-- Information provided follows --
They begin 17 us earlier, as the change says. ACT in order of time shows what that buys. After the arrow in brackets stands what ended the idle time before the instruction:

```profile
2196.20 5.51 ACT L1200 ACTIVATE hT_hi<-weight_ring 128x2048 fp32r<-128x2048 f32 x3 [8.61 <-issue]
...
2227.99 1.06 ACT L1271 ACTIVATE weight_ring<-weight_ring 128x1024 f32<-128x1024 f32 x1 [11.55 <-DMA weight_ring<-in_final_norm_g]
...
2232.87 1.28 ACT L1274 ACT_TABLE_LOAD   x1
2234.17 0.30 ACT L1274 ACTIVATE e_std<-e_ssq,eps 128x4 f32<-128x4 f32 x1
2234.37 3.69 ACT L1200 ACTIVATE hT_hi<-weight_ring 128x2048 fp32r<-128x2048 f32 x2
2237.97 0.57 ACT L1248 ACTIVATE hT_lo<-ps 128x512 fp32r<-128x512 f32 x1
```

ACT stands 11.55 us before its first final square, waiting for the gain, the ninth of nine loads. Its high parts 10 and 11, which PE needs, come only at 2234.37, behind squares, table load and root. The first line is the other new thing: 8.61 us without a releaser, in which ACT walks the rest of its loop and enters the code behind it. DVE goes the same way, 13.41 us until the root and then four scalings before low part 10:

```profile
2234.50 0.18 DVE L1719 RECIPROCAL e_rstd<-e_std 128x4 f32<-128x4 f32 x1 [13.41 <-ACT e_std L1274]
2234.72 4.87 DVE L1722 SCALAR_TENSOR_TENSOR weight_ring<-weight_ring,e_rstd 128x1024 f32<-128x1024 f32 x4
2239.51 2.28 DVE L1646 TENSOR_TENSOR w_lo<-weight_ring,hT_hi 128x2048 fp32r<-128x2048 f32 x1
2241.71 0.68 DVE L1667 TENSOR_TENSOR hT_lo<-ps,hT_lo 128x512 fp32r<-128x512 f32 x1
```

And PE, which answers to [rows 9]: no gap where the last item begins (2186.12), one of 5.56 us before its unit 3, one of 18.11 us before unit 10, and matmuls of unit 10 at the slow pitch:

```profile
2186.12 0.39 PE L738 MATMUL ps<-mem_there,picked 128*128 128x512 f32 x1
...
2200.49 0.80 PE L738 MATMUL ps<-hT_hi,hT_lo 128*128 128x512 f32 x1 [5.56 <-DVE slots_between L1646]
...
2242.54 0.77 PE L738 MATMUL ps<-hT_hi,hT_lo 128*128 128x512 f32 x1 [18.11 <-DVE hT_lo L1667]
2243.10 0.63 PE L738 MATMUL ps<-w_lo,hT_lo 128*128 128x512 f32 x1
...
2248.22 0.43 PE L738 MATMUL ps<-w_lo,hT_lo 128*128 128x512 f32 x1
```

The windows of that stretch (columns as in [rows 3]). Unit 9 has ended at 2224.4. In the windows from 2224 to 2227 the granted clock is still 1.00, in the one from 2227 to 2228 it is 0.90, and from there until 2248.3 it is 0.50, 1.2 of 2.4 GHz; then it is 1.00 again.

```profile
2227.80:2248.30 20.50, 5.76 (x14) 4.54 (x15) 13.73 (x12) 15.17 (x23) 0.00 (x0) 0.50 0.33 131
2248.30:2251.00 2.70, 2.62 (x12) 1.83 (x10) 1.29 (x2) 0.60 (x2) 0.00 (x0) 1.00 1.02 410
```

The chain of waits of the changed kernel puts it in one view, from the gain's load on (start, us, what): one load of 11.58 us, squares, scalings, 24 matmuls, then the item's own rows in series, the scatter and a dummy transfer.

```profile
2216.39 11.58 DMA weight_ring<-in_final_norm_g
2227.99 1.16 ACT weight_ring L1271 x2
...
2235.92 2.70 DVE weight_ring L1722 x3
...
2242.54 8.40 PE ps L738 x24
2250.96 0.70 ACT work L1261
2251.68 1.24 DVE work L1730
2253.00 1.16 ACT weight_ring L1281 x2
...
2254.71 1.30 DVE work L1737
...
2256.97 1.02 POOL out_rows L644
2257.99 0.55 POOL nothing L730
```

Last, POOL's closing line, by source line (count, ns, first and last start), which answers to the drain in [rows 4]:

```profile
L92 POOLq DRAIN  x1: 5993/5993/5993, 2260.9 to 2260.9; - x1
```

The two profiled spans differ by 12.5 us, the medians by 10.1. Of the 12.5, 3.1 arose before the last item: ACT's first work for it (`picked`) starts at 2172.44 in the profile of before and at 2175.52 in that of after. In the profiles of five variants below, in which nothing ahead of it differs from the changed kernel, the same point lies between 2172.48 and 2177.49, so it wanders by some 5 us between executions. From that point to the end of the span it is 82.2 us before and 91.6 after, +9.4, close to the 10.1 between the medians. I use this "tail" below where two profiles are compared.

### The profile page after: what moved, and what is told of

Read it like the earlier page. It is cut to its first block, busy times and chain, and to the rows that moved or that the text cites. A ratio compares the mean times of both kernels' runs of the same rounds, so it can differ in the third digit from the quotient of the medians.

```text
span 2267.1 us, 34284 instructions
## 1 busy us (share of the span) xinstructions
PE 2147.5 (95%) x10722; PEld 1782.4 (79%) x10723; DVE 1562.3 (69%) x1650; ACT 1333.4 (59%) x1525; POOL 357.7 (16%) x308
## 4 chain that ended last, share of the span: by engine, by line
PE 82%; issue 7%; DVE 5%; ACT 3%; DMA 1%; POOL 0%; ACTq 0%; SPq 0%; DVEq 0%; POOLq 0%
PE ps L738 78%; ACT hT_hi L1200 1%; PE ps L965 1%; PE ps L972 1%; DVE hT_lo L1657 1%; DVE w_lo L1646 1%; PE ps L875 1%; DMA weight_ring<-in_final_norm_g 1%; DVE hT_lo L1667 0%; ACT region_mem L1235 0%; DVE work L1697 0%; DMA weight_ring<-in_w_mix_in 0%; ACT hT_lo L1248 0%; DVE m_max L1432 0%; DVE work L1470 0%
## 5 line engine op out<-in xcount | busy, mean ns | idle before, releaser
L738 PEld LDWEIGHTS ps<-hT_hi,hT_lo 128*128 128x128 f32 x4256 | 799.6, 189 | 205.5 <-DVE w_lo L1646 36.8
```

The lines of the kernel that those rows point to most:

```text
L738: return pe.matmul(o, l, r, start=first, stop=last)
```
-- Information provided concluded --
-- Information provided follows --
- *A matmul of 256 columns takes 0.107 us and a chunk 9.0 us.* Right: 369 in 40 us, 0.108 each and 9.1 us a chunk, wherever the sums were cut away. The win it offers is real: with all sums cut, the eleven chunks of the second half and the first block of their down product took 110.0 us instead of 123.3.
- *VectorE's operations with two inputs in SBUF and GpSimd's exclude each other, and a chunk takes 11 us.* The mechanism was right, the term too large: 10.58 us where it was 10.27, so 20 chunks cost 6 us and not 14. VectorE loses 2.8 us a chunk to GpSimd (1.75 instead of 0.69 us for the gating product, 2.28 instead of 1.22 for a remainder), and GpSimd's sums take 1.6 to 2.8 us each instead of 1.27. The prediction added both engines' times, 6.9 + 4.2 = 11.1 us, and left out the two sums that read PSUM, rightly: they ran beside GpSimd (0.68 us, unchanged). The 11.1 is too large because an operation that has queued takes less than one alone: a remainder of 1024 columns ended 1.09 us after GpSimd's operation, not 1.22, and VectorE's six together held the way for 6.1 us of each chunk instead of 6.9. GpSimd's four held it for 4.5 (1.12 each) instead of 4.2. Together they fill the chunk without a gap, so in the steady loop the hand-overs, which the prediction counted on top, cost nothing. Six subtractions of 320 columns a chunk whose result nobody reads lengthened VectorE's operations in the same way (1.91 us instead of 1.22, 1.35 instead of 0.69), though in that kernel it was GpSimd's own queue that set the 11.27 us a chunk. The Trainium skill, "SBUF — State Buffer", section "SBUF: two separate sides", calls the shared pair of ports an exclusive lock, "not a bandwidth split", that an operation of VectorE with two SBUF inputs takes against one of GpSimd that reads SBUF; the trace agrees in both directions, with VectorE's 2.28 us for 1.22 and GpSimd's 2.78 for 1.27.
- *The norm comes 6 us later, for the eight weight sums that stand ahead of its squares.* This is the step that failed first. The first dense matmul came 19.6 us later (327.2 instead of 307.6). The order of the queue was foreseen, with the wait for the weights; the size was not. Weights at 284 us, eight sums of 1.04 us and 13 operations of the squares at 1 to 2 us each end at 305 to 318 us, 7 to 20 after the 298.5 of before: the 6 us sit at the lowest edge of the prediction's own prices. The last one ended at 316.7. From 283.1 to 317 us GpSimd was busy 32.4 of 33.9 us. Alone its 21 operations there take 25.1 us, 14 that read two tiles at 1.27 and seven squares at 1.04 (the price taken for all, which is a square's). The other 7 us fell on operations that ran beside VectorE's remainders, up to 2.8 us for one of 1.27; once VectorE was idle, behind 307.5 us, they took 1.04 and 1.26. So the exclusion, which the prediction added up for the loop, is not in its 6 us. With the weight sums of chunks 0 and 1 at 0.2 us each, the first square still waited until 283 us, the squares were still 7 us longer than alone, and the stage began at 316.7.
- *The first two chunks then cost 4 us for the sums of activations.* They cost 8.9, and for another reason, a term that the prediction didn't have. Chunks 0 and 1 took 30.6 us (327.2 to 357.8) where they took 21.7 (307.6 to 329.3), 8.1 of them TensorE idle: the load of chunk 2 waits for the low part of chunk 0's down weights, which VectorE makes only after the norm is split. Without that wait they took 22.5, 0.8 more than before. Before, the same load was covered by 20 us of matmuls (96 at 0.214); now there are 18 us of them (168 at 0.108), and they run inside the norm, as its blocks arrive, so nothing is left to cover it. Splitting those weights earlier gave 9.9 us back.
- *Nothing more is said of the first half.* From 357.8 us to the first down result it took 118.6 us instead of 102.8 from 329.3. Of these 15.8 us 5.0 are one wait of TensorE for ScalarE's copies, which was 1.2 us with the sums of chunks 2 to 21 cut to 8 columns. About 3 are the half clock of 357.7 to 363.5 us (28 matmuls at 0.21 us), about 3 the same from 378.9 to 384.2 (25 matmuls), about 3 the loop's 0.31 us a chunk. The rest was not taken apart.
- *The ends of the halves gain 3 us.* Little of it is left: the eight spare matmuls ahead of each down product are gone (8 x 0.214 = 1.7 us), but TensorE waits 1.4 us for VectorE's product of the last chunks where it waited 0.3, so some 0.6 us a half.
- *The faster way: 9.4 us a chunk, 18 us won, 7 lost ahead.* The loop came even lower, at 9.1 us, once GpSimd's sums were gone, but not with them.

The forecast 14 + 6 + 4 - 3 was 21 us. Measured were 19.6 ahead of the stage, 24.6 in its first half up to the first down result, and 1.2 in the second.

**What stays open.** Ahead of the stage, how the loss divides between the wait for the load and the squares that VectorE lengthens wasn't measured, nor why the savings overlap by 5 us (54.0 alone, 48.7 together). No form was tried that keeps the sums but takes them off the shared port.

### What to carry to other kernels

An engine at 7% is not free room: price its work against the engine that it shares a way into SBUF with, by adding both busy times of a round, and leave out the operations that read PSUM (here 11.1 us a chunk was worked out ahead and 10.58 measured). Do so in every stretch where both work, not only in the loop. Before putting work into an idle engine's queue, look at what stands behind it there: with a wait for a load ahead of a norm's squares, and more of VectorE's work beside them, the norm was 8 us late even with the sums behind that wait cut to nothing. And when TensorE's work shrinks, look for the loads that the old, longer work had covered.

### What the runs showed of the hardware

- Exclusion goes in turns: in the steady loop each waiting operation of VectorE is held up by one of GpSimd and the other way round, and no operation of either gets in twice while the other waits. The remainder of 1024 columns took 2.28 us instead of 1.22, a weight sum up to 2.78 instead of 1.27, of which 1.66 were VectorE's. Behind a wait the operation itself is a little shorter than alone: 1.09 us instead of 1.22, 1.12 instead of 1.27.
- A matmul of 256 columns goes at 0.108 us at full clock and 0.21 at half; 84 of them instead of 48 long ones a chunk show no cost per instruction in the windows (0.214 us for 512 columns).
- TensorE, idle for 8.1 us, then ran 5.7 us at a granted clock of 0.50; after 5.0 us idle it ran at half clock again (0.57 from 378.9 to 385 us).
-- Information provided concluded --
Try it ▸
Respond with nothing but the number of lines in the data above that include the word "answers".

Exercise result ▸
2